Stored items from a collection:
━━━━━━━━━━
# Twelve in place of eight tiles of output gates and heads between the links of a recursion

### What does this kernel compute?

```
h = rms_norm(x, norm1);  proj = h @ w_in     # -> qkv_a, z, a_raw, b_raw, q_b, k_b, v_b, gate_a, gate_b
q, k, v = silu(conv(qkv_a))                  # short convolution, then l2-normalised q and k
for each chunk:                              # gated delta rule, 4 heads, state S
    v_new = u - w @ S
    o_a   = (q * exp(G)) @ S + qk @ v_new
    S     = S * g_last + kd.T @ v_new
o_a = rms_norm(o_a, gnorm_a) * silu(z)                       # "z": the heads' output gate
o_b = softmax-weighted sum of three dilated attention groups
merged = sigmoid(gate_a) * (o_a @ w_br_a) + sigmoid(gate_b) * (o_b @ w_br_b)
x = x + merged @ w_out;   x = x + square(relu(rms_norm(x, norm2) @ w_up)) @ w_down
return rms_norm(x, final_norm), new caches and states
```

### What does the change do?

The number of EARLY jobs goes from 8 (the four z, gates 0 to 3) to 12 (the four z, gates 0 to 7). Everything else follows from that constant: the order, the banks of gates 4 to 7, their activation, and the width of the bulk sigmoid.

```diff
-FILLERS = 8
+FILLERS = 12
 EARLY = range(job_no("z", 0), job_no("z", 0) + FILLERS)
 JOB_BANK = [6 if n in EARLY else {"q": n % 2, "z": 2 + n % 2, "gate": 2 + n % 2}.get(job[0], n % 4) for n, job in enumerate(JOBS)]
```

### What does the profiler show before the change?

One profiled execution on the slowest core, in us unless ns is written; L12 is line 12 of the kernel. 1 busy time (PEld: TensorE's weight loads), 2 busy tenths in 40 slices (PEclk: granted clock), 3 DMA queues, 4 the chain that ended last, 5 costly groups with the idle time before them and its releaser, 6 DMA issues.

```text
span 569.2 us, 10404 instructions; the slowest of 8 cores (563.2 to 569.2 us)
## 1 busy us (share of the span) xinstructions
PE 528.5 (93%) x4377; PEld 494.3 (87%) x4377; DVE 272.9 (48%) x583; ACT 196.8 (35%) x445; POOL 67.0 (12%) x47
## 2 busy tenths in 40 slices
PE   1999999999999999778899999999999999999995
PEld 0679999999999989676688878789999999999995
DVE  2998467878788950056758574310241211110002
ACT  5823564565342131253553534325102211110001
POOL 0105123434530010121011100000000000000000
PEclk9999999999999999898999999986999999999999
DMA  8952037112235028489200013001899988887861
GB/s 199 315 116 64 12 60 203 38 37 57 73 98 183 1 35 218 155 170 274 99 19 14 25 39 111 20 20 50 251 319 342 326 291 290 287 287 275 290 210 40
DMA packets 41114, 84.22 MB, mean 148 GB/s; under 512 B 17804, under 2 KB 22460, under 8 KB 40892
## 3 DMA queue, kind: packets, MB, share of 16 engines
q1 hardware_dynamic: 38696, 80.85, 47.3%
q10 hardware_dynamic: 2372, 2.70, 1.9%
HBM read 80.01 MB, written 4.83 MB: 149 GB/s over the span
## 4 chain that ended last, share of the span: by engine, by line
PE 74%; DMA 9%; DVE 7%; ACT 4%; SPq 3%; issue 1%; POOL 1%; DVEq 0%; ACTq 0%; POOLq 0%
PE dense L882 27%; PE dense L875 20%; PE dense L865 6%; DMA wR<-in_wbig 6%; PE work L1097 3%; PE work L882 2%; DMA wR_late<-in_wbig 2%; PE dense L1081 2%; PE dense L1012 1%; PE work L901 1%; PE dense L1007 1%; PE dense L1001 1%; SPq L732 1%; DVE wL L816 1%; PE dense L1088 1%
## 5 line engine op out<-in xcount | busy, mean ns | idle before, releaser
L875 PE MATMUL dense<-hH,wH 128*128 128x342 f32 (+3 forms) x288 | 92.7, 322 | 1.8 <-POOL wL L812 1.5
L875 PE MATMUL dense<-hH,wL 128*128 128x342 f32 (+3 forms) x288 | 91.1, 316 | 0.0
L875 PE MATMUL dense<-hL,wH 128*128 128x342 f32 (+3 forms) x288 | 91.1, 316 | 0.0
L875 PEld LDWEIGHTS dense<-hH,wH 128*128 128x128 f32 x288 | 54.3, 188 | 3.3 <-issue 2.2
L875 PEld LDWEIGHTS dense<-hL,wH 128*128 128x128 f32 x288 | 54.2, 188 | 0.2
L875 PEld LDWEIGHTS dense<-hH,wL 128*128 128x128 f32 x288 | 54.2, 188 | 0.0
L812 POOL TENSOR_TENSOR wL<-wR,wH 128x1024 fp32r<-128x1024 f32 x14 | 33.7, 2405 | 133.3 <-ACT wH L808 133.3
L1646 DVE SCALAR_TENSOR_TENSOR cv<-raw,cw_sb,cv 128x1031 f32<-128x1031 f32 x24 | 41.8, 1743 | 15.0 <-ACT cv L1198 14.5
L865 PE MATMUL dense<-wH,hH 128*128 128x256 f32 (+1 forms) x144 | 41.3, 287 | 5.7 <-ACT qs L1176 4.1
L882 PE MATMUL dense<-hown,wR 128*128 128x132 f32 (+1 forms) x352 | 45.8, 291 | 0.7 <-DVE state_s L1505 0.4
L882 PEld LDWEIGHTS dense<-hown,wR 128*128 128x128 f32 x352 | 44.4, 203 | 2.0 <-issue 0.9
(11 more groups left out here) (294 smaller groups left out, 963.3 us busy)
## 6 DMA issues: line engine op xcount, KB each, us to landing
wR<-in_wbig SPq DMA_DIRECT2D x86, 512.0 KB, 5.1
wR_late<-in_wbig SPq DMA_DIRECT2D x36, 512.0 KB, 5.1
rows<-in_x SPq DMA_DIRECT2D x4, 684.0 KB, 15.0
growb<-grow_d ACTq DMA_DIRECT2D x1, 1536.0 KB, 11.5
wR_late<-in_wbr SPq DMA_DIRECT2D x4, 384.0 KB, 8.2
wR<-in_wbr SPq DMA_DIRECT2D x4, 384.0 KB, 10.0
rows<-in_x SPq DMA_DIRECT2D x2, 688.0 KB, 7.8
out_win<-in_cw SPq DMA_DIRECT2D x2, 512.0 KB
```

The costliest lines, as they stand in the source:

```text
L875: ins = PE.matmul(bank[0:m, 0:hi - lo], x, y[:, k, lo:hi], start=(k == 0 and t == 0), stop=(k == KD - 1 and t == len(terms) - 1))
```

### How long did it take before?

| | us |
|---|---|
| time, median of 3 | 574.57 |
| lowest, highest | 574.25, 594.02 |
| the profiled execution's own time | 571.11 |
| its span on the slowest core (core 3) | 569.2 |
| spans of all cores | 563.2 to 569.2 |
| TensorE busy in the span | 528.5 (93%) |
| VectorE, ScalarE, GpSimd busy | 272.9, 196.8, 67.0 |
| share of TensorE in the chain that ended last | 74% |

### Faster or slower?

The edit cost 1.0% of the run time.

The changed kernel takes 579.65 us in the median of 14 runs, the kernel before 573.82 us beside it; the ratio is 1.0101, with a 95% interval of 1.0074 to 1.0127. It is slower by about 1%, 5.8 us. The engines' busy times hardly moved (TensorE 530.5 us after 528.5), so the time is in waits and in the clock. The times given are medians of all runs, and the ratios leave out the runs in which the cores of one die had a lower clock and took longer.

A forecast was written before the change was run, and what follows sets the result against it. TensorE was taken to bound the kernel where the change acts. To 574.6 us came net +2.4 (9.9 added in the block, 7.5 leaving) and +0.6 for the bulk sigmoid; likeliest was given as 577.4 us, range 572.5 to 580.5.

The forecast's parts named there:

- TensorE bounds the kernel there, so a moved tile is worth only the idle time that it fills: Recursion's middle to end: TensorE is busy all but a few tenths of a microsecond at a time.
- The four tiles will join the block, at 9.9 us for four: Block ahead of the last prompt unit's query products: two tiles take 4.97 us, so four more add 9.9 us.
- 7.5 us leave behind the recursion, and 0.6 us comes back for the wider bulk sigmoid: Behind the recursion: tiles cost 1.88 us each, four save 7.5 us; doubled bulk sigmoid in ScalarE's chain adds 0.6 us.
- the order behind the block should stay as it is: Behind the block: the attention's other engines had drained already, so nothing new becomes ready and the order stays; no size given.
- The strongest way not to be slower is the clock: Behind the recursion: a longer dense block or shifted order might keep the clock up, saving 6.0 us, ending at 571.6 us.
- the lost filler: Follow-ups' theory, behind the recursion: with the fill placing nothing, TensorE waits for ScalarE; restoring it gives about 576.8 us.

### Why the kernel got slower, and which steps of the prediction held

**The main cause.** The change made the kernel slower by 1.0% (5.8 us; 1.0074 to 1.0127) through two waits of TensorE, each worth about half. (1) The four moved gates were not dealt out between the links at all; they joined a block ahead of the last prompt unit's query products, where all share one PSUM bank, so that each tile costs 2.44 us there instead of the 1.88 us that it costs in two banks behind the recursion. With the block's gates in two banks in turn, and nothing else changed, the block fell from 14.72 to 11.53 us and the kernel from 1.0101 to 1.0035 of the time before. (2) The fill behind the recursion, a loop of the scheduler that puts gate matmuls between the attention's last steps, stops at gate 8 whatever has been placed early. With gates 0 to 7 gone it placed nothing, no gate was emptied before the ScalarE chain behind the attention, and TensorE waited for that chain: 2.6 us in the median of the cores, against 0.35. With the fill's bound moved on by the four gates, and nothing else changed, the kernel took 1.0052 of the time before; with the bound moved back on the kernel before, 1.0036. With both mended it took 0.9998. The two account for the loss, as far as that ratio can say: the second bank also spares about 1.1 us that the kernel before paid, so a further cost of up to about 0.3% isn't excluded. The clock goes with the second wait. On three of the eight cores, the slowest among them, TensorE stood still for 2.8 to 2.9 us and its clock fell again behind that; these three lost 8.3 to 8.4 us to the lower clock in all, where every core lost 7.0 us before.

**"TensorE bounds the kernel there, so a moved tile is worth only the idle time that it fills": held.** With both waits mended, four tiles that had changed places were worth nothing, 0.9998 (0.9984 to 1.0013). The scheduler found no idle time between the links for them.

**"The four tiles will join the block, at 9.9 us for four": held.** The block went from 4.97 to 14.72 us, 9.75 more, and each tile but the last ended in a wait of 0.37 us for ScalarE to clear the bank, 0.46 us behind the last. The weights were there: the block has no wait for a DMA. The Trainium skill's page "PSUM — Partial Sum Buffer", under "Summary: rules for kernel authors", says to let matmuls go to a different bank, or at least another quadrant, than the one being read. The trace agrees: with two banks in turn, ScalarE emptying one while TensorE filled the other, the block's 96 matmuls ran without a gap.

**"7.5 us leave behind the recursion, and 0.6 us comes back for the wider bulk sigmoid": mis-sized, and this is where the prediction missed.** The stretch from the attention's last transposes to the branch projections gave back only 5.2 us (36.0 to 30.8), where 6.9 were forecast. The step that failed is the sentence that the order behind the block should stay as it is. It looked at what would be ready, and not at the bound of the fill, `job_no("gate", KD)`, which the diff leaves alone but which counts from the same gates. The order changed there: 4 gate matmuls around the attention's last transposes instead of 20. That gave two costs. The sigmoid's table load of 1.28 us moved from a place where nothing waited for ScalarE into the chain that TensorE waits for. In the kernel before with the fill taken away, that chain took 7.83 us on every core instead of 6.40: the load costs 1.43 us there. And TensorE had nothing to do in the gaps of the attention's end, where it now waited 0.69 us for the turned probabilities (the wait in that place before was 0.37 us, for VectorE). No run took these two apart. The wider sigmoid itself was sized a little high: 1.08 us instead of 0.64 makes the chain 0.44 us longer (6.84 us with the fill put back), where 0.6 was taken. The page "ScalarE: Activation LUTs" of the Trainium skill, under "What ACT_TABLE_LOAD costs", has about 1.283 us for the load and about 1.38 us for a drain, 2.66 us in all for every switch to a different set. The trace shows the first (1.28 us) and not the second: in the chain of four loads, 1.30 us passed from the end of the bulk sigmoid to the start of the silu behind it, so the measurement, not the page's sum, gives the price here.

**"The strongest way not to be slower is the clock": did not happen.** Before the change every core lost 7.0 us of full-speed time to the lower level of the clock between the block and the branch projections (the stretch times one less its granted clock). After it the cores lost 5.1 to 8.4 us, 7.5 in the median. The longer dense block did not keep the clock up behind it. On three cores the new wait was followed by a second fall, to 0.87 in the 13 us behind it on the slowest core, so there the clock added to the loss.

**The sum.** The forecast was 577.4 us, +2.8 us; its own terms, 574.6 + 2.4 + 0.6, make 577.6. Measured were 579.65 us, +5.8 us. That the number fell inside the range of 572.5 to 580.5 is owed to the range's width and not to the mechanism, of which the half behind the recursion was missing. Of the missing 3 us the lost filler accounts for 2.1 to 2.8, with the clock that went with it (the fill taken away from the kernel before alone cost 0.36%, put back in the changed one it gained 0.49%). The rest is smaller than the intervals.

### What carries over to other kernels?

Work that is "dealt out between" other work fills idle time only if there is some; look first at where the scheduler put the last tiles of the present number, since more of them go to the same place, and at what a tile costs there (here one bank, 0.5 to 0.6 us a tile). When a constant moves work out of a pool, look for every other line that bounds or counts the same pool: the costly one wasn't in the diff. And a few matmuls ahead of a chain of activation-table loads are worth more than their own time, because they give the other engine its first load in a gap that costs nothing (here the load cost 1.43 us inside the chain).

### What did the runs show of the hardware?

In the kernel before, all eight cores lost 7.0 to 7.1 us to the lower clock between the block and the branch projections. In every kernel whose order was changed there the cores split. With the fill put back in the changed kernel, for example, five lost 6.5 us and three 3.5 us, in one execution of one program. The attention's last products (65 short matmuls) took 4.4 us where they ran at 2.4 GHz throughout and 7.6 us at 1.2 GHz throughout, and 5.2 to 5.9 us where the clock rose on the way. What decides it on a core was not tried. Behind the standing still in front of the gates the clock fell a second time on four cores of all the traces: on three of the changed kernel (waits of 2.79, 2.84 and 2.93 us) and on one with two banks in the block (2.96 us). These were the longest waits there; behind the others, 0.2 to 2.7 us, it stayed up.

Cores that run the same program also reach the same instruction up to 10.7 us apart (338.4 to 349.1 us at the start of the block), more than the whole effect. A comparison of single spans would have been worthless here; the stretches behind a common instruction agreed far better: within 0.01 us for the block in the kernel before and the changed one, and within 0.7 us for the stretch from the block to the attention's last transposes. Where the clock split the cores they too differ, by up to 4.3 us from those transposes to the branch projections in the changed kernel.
━━━━━━━━━━
Directions for this task: Every line in the records that holds the word "packets" should be copied into the answer.

Task response:
DMA packets 41114, 84.22 MB, mean 148 GB/s; under 512 B 17804, under 2 KB 22460, under 8 KB 40892
## 3 DMA queue, kind: packets, MB, share of 16 engines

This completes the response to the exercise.